__ASSIGNMENT__: Among the entries below, only the lines starting at the one with "2. Constant columns." and ending at the one with "open as a risk.", both included, are to be printed exactly.

__DATA FOR THE TASK__:
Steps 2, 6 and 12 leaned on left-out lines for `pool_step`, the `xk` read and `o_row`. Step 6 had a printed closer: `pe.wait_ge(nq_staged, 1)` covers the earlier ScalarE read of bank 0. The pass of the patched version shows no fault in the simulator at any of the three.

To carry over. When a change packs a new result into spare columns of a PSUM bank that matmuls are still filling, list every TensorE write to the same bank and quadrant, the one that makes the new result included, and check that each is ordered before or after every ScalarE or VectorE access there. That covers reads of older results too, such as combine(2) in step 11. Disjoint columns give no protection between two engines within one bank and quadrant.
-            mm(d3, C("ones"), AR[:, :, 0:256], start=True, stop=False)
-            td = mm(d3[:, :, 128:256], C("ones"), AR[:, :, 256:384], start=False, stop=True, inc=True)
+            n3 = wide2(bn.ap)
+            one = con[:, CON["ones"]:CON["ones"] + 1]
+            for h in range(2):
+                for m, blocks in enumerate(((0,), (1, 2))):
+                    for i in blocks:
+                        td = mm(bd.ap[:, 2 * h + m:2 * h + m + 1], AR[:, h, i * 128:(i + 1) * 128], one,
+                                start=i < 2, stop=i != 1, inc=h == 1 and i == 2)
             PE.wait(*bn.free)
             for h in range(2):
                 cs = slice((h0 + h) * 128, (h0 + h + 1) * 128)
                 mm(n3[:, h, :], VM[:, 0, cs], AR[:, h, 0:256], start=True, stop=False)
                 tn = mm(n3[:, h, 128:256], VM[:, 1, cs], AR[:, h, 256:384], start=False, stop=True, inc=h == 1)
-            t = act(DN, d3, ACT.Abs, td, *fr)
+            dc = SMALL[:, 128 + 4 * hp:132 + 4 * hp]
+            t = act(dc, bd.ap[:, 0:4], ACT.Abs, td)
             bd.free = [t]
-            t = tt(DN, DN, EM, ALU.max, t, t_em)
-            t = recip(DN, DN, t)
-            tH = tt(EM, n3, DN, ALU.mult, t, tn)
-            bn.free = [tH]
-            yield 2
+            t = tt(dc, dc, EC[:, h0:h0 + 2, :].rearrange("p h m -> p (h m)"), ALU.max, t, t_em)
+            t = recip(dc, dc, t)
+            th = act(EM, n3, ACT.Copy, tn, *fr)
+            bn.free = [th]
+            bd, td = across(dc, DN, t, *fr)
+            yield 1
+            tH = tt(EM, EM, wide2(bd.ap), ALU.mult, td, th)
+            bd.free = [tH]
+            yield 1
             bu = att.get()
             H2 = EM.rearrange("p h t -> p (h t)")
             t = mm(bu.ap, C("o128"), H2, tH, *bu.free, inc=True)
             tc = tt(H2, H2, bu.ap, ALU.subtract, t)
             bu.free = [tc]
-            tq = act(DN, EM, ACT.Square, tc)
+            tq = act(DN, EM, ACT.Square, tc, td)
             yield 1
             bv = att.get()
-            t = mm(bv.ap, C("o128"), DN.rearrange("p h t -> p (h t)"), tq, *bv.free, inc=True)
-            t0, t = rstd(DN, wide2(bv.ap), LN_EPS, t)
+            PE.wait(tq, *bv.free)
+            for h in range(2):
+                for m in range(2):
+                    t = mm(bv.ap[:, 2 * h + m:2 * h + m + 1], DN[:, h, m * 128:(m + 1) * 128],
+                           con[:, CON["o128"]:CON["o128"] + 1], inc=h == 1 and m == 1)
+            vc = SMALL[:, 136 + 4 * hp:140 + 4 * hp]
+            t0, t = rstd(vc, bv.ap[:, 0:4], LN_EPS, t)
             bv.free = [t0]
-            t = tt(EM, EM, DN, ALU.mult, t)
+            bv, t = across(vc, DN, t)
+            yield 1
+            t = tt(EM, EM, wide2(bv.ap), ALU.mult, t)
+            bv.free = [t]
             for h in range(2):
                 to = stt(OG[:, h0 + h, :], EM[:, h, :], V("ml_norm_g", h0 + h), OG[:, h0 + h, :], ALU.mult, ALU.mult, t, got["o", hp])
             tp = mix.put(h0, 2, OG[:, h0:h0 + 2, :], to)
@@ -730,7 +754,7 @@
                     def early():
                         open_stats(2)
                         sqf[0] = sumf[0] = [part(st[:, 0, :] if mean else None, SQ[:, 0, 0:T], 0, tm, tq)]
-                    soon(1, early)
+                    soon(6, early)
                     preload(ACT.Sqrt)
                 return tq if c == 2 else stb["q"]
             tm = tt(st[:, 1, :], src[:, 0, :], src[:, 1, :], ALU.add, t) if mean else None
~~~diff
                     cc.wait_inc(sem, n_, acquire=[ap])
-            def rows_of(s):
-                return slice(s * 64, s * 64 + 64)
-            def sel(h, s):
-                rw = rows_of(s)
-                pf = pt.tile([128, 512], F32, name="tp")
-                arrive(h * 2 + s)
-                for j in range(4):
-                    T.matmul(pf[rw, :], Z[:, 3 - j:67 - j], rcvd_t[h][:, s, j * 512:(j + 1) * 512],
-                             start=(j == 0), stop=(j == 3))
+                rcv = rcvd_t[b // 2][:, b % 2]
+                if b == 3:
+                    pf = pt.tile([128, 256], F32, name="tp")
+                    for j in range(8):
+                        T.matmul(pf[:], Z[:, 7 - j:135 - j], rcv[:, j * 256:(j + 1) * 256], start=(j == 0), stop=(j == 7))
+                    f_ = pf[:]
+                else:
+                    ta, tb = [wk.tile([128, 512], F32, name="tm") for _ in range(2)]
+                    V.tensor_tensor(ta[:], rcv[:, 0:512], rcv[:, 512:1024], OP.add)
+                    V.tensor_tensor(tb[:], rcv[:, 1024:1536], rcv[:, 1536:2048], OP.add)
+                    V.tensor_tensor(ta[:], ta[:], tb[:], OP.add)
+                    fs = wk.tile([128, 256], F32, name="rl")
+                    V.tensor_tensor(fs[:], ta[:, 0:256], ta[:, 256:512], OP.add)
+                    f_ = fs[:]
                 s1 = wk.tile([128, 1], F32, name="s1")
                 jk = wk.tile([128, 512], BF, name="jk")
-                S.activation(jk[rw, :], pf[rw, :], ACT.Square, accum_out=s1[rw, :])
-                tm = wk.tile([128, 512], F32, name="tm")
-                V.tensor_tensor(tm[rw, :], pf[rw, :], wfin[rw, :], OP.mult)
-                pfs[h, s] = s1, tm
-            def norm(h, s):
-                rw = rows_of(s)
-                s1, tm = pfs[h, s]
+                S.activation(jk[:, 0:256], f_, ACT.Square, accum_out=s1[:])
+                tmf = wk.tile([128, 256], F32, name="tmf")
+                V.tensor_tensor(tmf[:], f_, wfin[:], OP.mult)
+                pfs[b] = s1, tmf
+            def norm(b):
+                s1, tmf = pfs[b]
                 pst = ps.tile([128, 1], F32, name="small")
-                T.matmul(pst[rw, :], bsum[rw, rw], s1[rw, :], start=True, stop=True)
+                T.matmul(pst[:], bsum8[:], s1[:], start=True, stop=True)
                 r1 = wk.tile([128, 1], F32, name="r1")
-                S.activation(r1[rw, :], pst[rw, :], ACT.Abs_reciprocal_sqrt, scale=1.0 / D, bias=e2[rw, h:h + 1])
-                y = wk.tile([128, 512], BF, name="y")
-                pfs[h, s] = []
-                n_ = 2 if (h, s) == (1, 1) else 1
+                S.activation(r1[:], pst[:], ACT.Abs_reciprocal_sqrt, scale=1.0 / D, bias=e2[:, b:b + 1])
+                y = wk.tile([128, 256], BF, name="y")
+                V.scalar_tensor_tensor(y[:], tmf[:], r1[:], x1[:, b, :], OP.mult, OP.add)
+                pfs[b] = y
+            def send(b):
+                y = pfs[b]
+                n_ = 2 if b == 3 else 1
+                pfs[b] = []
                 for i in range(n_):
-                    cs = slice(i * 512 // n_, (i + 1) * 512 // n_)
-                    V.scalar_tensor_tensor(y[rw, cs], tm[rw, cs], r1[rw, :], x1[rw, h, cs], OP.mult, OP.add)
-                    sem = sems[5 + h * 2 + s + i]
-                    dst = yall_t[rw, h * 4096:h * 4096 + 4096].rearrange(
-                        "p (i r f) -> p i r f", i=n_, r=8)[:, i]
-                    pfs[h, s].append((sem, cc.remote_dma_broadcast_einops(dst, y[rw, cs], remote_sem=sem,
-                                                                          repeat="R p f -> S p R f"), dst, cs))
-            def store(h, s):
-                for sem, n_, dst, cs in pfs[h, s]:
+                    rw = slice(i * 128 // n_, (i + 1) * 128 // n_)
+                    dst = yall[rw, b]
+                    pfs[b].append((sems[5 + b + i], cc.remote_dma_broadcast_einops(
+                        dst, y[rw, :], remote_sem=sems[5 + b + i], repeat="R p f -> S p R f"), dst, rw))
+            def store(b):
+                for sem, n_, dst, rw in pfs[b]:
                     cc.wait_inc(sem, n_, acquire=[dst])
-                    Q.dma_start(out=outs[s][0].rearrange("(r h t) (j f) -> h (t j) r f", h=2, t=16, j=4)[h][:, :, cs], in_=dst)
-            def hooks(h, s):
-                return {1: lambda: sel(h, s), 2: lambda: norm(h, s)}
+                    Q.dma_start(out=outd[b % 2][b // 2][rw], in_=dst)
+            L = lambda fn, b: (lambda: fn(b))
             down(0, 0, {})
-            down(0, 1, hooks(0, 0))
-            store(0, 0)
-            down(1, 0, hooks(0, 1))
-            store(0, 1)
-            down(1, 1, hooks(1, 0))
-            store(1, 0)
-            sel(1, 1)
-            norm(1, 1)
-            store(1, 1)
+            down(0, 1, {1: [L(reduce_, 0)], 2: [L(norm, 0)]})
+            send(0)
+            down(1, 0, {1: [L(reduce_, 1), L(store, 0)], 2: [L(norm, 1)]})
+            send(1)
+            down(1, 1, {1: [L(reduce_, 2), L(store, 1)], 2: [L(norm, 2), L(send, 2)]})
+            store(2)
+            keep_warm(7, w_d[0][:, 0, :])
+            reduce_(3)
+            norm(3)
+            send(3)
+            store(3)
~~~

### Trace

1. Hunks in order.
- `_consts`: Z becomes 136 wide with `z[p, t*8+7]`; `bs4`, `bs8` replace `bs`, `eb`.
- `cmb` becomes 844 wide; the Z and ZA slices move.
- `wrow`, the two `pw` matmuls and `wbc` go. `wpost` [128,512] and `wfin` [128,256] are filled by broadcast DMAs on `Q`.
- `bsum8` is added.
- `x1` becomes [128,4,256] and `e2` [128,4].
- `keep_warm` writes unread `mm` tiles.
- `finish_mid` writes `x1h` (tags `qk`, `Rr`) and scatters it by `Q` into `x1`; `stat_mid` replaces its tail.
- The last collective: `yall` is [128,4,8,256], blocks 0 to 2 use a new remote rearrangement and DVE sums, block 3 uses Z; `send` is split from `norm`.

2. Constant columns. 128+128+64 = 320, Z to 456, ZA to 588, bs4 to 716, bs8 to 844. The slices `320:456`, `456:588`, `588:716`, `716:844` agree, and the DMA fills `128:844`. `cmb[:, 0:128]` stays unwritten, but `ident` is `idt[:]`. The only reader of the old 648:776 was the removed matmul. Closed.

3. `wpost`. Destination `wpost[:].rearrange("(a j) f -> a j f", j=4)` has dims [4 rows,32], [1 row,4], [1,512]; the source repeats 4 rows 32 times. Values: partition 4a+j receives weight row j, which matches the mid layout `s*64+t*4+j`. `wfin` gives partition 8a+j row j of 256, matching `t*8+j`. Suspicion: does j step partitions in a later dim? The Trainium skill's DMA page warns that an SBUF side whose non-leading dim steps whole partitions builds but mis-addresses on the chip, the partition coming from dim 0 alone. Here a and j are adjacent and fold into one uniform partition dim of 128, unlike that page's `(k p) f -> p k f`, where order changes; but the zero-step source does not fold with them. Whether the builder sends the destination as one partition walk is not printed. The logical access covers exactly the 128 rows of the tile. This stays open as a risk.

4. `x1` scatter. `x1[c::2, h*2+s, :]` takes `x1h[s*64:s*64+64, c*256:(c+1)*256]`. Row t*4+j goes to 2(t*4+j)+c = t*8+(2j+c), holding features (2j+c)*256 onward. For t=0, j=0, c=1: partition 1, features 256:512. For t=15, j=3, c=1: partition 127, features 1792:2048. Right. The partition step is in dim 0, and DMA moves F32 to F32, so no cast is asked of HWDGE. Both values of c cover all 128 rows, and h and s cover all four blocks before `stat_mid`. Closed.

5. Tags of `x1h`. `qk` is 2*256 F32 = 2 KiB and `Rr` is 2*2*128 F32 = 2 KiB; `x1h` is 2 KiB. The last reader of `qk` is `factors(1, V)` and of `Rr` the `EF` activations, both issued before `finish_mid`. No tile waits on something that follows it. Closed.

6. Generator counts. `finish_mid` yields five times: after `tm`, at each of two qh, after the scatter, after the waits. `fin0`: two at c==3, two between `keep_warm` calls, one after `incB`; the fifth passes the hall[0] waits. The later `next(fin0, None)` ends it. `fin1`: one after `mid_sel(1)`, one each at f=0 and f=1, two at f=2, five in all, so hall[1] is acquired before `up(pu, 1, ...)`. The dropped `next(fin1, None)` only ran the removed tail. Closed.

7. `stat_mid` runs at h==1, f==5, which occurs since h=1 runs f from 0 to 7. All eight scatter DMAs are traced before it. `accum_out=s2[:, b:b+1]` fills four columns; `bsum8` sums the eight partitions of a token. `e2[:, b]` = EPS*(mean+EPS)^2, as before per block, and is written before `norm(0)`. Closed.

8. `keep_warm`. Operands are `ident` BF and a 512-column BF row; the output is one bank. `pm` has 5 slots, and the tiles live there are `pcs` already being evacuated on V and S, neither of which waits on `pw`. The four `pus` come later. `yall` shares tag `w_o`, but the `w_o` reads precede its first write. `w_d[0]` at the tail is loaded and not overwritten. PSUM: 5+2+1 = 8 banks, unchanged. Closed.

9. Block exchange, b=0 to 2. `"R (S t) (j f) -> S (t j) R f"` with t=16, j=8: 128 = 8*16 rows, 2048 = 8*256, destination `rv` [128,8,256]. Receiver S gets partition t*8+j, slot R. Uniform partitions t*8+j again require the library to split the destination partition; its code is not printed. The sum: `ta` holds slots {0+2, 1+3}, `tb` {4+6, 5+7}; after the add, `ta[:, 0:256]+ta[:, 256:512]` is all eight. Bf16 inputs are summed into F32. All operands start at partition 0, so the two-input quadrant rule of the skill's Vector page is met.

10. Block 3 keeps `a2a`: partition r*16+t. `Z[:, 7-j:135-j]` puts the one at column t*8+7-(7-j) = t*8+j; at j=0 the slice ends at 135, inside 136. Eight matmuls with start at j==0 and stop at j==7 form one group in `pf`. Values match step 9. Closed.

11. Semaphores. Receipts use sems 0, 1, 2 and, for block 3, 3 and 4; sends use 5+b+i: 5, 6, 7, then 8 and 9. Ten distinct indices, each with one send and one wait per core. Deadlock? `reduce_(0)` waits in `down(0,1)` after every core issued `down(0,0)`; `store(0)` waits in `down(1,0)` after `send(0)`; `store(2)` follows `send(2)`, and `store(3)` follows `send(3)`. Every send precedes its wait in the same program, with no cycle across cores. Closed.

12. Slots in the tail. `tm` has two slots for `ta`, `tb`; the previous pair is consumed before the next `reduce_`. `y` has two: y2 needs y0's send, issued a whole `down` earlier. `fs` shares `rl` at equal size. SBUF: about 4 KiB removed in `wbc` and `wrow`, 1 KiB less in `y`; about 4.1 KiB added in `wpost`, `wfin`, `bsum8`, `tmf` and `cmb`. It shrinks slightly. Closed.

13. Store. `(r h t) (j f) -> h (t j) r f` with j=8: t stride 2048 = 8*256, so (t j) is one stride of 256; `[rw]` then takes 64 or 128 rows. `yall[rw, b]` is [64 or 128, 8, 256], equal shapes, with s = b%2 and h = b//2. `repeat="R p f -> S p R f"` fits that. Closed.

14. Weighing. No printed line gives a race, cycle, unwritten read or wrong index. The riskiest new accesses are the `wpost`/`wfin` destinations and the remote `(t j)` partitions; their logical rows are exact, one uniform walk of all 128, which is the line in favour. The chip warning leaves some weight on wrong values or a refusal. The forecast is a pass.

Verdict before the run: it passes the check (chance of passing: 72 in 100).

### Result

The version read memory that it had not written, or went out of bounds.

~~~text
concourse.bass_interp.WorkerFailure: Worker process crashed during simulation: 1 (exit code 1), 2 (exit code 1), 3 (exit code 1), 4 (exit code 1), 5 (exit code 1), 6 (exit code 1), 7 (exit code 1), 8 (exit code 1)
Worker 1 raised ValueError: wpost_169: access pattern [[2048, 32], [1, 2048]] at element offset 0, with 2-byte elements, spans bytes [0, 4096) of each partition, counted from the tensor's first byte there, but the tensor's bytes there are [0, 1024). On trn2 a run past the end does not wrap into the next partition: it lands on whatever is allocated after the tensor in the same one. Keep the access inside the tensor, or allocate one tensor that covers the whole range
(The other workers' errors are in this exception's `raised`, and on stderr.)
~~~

__REPLY TO THE TASK__:
2. Constant columns. 128+128+64 = 320, Z to 456, ZA to 588, bs4 to 716, bs8 to 844. The slices `320:456`, `456:588`, `588:716`, `716:844` agree, and the DMA fills `128:844`. `cmb[:, 0:128]` stays unwritten, but `ident` is `idt[:]`. The only reader of the old 648:776 was the removed matmul. Closed.

3. `wpost`. Destination `wpost[:].rearrange("(a j) f -> a j f", j=4)` has dims [4 rows,32], [1 row,4], [1,512]; the source repeats 4 rows 32 times. Values: partition 4a+j receives weight row j, which matches the mid layout `s*64+t*4+j`. `wfin` gives partition 8a+j row j of 256, matching `t*8+j`. Suspicion: does j step partitions in a later dim? The Trainium skill's DMA page warns that an SBUF side whose non-leading dim steps whole partitions builds but mis-addresses on the chip, the partition coming from dim 0 alone. Here a and j are adjacent and fold into one uniform partition dim of 128, unlike that page's `(k p) f -> p k f`, where order changes; but the zero-step source does not fold with them. Whether the builder sends the destination as one partition walk is not printed. The logical access covers exactly the 128 rows of the tile. This stays open as a risk.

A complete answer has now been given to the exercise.